**EXTRACTED RECORDS**
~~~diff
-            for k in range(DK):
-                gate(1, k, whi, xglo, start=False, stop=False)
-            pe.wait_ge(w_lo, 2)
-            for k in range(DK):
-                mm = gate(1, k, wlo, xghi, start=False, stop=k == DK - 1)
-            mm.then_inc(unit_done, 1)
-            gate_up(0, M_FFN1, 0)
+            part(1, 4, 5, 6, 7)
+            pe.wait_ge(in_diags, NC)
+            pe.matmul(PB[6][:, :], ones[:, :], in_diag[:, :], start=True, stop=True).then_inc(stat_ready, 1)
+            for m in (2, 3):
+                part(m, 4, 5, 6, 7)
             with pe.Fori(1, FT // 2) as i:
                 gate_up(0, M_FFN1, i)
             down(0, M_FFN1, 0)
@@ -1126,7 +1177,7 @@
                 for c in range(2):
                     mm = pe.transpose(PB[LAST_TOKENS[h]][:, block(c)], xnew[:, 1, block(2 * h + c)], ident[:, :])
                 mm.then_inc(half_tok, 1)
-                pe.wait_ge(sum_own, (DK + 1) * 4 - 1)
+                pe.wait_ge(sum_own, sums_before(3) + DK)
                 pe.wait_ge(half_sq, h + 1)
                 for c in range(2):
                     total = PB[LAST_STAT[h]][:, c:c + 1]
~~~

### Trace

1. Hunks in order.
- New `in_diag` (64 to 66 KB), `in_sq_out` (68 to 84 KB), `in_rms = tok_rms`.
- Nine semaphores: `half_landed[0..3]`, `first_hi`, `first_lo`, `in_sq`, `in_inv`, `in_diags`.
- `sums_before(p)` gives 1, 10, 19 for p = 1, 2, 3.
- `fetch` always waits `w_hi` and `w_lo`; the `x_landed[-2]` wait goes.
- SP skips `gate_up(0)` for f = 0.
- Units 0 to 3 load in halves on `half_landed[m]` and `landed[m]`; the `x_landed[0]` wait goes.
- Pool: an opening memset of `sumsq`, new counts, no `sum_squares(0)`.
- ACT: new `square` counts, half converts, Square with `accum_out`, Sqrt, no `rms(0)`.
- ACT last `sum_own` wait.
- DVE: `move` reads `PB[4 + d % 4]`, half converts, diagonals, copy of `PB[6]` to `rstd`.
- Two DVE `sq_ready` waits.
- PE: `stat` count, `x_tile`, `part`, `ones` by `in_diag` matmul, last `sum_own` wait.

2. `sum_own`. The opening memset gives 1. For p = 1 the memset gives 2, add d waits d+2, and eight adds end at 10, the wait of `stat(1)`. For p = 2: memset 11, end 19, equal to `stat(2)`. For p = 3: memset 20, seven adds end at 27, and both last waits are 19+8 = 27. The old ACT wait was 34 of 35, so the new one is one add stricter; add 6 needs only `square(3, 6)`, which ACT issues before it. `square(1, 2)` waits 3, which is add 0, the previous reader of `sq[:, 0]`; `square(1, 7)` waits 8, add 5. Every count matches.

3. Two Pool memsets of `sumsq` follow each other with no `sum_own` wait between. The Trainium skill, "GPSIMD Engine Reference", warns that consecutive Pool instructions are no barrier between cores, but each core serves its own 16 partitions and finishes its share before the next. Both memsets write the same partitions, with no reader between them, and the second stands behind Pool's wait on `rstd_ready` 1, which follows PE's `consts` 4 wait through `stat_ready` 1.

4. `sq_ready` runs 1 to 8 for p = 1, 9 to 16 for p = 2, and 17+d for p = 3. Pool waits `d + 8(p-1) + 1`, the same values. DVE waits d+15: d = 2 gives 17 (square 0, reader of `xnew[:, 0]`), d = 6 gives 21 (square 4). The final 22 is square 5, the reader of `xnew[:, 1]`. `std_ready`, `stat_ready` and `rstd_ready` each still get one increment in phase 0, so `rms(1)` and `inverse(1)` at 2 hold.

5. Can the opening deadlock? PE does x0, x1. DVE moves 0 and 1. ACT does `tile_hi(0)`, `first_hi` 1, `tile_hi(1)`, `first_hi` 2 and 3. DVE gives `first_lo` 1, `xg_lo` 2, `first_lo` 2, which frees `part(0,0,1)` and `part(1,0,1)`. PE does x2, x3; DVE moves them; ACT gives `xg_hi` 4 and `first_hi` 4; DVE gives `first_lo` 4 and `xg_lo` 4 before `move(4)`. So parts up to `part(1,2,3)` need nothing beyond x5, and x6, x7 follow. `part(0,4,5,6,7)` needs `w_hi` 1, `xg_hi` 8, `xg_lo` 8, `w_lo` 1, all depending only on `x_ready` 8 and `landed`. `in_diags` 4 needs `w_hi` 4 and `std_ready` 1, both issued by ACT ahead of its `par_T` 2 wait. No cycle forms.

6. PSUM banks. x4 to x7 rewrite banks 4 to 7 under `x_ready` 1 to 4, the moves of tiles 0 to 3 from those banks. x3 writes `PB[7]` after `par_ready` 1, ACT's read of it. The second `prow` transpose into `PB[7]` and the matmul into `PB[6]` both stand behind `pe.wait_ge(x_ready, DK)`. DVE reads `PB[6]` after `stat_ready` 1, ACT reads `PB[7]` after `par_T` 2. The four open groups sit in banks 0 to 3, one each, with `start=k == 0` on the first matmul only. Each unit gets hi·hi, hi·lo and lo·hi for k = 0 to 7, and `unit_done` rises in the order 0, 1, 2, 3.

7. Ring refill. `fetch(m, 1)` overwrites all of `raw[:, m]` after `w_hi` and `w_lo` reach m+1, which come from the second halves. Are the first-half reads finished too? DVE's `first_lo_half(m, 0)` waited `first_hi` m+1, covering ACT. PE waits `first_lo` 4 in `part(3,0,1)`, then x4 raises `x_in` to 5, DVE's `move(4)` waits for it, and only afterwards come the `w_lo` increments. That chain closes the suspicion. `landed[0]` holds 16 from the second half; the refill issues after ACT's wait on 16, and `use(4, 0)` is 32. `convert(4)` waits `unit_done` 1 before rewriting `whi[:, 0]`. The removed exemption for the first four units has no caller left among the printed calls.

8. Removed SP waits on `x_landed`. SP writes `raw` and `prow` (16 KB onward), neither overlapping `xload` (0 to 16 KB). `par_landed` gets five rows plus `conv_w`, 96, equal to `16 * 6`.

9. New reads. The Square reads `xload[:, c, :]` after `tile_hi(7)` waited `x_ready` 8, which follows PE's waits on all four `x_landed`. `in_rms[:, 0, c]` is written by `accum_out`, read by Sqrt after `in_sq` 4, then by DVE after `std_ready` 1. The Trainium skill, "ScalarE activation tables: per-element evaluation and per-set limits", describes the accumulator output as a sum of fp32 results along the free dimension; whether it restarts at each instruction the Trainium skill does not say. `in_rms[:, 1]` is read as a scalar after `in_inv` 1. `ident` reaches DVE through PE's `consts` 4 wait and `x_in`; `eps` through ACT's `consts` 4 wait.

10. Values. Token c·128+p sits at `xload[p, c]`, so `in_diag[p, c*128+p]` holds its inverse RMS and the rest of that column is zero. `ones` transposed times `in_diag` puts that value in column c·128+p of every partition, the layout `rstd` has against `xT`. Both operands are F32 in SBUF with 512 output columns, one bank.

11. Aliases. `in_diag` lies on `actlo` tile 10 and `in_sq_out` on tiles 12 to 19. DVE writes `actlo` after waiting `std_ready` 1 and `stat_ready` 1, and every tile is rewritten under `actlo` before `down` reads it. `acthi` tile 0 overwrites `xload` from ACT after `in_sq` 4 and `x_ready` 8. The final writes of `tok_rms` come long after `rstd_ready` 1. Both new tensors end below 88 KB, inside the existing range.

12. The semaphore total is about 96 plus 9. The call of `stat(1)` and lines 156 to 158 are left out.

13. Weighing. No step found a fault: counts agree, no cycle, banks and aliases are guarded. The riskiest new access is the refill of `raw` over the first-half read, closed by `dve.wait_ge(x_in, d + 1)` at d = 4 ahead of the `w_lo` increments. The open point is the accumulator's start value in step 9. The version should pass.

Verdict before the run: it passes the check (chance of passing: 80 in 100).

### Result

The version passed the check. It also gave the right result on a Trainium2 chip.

**PROBLEM**
Set down exactly, and only, the lines from the one containing "Verdict before the" to the final line of the data.

**ANSWER SPACE**
Verdict before the run: it passes the check (chance of passing: 80 in 100).

### Result

The version passed the check. It also gave the right result on a Trainium2 chip.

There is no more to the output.